**Assignment**
For the listing below, work out the number of lines that hold "range" and return that number alone.
- - - - - - -
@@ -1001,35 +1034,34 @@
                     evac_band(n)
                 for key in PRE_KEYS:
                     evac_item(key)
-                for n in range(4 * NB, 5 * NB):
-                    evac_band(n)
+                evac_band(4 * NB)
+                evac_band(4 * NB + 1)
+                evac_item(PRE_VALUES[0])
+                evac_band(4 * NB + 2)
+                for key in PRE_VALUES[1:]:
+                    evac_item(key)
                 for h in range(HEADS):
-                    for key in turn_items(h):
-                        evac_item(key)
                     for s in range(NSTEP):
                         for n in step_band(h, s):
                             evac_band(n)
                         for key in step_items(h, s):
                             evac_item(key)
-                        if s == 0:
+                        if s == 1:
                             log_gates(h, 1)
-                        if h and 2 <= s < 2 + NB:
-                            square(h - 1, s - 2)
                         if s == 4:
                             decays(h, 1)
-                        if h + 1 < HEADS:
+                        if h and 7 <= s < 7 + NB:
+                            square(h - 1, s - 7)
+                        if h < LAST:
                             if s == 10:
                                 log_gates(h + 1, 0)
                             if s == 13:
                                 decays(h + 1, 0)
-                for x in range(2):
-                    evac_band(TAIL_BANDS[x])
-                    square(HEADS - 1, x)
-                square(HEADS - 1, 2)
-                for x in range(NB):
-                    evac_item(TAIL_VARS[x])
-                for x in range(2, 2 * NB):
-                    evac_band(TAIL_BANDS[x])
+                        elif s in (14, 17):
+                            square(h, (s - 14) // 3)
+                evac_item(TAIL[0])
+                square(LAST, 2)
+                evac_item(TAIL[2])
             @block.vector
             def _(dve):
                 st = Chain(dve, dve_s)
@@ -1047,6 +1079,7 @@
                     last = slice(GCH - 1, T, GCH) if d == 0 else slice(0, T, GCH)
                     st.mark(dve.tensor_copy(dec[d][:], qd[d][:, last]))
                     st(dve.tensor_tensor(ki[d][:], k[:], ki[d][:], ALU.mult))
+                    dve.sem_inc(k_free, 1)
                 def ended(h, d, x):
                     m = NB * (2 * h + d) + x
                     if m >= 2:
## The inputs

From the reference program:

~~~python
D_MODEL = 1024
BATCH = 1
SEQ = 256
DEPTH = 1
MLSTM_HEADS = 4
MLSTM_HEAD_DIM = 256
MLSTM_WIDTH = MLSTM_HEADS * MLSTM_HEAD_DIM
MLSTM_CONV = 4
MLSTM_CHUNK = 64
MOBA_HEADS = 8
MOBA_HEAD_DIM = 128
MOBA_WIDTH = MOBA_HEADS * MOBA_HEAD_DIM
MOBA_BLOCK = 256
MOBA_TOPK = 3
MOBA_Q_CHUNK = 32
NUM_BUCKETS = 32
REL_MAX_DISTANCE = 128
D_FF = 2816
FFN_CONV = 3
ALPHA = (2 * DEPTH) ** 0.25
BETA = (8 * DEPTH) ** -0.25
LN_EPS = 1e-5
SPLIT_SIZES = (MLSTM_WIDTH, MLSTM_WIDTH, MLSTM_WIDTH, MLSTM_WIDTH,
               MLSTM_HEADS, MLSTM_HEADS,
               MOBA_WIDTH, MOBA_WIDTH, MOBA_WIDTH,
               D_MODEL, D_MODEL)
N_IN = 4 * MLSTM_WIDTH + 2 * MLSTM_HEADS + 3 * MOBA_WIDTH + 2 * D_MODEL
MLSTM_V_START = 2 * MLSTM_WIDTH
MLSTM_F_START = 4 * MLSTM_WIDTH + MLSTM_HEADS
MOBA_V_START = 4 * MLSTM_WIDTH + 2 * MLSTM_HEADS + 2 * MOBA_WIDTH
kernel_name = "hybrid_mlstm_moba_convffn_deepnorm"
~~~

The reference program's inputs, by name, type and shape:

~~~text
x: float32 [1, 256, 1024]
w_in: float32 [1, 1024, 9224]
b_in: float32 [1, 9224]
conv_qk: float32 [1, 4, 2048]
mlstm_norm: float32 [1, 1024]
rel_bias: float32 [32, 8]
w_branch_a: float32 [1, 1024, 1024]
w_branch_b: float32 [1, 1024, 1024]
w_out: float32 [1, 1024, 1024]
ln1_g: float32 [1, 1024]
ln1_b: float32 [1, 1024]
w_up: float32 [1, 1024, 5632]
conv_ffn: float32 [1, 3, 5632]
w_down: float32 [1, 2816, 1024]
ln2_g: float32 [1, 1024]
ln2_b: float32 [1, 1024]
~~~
- - - - - - -
**The completed task**
6